## WHAT IS REQUIRED
Look for the word "passes" in the entries and copy every line where it shows up.
-- DATA TO PROCESS follows --
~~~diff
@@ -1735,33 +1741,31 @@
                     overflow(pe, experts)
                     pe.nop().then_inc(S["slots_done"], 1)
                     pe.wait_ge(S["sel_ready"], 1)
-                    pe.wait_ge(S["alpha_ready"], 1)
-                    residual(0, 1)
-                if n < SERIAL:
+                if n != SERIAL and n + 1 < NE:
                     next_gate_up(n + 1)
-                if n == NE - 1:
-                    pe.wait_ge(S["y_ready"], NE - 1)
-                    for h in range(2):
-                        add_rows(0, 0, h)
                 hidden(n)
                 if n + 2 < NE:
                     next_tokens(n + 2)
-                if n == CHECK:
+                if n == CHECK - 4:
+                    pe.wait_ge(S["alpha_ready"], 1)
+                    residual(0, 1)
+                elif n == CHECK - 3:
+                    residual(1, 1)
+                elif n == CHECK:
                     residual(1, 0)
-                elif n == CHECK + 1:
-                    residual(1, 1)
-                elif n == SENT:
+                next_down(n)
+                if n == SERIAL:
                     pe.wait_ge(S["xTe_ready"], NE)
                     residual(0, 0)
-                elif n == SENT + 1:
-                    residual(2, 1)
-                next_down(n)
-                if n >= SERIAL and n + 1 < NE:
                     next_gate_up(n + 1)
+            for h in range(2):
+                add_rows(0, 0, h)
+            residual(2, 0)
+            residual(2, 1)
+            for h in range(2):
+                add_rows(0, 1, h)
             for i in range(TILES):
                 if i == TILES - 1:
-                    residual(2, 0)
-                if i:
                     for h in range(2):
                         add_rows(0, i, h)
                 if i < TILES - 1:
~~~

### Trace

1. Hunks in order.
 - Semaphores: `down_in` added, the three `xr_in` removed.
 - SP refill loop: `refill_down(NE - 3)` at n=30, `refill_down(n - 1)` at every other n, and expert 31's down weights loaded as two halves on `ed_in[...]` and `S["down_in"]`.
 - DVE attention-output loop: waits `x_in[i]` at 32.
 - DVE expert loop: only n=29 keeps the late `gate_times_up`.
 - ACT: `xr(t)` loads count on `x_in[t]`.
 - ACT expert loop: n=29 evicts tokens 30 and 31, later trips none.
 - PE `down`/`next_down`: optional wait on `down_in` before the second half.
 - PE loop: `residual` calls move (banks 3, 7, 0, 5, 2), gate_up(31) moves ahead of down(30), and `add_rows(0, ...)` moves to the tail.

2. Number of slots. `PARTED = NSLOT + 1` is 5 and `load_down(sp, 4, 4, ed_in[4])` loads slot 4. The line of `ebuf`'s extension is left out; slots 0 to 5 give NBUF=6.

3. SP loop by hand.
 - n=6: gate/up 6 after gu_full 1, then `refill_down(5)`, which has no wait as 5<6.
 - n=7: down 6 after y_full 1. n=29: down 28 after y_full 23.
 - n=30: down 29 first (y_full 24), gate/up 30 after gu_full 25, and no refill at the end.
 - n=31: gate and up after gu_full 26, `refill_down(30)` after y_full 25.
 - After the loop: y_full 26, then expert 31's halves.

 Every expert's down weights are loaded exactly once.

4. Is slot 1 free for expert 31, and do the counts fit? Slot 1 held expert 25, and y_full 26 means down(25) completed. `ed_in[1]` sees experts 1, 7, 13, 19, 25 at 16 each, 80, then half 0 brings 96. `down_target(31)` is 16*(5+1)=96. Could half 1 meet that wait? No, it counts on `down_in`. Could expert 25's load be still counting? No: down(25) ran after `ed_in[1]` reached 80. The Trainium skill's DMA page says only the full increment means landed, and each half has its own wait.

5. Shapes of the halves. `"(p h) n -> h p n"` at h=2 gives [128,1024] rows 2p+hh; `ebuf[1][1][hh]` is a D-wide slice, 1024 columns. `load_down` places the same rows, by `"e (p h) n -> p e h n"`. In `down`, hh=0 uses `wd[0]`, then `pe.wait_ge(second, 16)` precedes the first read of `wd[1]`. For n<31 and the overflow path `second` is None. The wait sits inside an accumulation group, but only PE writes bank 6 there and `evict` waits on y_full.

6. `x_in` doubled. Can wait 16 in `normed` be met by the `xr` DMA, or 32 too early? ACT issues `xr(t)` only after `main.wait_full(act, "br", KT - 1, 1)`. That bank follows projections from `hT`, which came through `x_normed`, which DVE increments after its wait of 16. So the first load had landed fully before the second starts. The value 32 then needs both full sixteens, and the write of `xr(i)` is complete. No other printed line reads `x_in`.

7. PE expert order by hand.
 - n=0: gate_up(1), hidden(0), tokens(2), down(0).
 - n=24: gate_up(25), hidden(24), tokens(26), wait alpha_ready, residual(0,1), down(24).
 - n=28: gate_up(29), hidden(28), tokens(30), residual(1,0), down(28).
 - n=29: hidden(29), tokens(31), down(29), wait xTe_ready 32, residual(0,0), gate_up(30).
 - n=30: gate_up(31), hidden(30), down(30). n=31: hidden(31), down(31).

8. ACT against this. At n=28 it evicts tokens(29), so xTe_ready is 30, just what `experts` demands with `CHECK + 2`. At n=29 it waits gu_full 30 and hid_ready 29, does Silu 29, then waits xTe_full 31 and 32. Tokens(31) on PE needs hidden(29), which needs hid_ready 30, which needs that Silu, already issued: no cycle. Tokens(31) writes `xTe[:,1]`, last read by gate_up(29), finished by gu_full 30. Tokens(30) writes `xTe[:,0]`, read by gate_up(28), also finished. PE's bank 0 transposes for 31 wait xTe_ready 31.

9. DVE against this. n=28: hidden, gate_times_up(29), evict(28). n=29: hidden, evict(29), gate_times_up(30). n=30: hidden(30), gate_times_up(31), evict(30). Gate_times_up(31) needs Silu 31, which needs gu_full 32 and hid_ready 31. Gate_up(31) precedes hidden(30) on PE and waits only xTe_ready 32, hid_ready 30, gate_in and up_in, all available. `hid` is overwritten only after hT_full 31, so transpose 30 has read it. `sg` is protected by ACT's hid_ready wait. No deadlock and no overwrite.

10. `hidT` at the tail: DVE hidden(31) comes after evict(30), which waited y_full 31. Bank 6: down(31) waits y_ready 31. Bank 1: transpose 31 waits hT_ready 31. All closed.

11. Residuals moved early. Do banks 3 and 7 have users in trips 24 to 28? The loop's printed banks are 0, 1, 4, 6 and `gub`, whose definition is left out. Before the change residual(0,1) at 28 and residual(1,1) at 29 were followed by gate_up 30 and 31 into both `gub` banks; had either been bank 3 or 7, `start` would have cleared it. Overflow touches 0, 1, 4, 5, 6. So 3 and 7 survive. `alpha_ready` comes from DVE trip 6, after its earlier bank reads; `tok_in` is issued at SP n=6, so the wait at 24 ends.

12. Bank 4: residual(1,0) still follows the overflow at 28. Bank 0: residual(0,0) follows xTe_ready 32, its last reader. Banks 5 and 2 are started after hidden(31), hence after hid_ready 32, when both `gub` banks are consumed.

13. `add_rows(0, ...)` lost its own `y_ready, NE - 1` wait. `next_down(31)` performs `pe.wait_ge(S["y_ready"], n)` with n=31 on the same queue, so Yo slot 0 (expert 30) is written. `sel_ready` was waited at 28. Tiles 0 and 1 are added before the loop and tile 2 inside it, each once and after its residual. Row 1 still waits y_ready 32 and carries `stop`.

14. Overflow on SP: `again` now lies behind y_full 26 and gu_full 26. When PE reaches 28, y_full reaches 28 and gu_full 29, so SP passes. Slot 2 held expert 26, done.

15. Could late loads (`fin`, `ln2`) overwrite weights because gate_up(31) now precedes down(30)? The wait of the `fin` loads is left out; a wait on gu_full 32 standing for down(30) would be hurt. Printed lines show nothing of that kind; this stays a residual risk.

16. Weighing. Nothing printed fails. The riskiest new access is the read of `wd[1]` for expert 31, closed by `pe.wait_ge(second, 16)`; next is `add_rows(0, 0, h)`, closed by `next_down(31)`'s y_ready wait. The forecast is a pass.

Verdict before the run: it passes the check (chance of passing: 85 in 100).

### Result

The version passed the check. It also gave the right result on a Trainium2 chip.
-- DATA TO PROCESS concluded --
-- DATA TO PROCESS follows --
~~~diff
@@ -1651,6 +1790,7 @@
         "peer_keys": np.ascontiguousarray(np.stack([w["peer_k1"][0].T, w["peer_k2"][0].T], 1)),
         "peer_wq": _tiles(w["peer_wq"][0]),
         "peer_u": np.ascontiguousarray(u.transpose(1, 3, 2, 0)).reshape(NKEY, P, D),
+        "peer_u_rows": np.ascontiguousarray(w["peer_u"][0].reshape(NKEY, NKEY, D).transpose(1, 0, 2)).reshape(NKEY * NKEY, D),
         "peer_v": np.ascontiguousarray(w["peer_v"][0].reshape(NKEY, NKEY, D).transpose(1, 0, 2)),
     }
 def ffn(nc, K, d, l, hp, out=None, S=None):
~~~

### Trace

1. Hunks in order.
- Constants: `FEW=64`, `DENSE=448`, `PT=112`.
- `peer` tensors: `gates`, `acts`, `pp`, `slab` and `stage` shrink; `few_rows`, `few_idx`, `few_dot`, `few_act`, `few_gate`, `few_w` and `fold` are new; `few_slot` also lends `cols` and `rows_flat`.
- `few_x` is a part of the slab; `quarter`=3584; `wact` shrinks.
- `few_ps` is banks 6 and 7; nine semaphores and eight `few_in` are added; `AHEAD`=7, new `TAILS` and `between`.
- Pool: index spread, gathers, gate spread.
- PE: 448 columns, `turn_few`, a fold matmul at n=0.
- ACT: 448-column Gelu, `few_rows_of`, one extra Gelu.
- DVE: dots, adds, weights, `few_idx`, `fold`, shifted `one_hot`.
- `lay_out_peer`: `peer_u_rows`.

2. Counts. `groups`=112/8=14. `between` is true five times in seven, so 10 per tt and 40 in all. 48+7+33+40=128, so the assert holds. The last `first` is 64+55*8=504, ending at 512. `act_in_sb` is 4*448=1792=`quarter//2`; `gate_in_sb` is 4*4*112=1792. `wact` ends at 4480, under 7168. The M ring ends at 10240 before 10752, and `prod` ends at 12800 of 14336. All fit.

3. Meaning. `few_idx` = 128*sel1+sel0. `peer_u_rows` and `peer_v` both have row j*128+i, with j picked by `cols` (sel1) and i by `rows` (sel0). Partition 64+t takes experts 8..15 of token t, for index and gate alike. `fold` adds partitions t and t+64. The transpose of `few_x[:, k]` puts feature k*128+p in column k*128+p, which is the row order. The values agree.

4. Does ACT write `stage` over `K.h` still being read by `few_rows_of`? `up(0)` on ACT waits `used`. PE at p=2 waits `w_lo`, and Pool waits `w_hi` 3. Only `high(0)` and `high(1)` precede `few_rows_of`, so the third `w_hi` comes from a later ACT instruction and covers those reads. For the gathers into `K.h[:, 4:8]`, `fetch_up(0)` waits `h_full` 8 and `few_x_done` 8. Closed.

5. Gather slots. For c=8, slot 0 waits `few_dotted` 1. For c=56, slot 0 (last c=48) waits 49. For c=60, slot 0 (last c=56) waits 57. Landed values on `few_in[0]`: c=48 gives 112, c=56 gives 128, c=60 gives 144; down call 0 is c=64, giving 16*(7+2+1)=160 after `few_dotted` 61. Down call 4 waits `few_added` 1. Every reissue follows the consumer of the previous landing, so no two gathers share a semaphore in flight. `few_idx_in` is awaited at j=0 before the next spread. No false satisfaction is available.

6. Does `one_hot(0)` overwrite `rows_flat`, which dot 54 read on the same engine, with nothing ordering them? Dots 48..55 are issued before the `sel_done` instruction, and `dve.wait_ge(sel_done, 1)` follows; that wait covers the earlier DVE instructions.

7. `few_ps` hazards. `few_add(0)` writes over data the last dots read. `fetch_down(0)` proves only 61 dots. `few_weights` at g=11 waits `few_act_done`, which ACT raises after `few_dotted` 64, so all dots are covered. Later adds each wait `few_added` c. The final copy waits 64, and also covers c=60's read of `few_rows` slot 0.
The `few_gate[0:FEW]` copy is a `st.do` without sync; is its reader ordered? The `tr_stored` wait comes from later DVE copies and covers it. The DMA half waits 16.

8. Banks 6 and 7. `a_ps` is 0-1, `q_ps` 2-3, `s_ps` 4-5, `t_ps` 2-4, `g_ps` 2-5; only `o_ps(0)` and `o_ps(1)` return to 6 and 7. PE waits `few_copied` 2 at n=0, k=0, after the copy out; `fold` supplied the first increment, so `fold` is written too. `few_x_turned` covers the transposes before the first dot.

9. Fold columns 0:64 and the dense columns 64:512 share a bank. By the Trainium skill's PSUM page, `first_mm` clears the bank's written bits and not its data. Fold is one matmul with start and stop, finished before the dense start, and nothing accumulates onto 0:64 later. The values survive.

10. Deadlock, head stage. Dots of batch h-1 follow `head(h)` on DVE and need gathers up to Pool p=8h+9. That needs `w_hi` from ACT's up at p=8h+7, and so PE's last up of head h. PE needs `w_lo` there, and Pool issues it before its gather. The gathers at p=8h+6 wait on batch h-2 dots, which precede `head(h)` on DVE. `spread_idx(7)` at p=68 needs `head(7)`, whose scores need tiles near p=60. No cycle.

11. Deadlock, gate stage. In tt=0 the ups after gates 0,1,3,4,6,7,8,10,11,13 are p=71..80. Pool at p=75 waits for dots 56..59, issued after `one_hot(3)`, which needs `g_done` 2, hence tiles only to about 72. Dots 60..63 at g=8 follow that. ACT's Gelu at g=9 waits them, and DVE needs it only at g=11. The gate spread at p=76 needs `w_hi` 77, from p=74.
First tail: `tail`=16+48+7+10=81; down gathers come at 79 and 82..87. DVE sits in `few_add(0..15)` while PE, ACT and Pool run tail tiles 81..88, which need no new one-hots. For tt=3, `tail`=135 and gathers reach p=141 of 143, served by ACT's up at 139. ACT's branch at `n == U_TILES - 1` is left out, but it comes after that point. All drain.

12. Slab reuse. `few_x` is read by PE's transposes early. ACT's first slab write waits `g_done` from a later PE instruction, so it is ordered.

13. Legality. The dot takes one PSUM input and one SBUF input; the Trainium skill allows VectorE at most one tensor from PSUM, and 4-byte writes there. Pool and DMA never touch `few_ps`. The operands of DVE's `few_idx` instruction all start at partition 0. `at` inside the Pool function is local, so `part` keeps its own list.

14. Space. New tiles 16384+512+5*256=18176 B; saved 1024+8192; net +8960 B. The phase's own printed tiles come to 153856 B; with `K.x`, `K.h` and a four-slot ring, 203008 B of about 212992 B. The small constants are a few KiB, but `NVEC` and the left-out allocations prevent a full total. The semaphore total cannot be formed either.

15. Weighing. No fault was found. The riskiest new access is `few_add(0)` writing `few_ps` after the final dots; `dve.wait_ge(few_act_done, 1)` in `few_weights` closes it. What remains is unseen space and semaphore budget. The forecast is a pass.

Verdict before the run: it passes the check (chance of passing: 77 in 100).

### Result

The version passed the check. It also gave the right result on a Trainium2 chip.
-- DATA TO PROCESS concluded --
## WRITTEN REPLY
14. Overflow on SP: `again` now lies behind y_full 26 and gu_full 26. When PE reaches 28, y_full reaches 28 and gu_full 29, so SP passes. Slot 2 held expert 26, done.
Verdict before the run: it passes the check (chance of passing: 85 in 100).
Verdict before the run: it passes the check (chance of passing: 77 in 100).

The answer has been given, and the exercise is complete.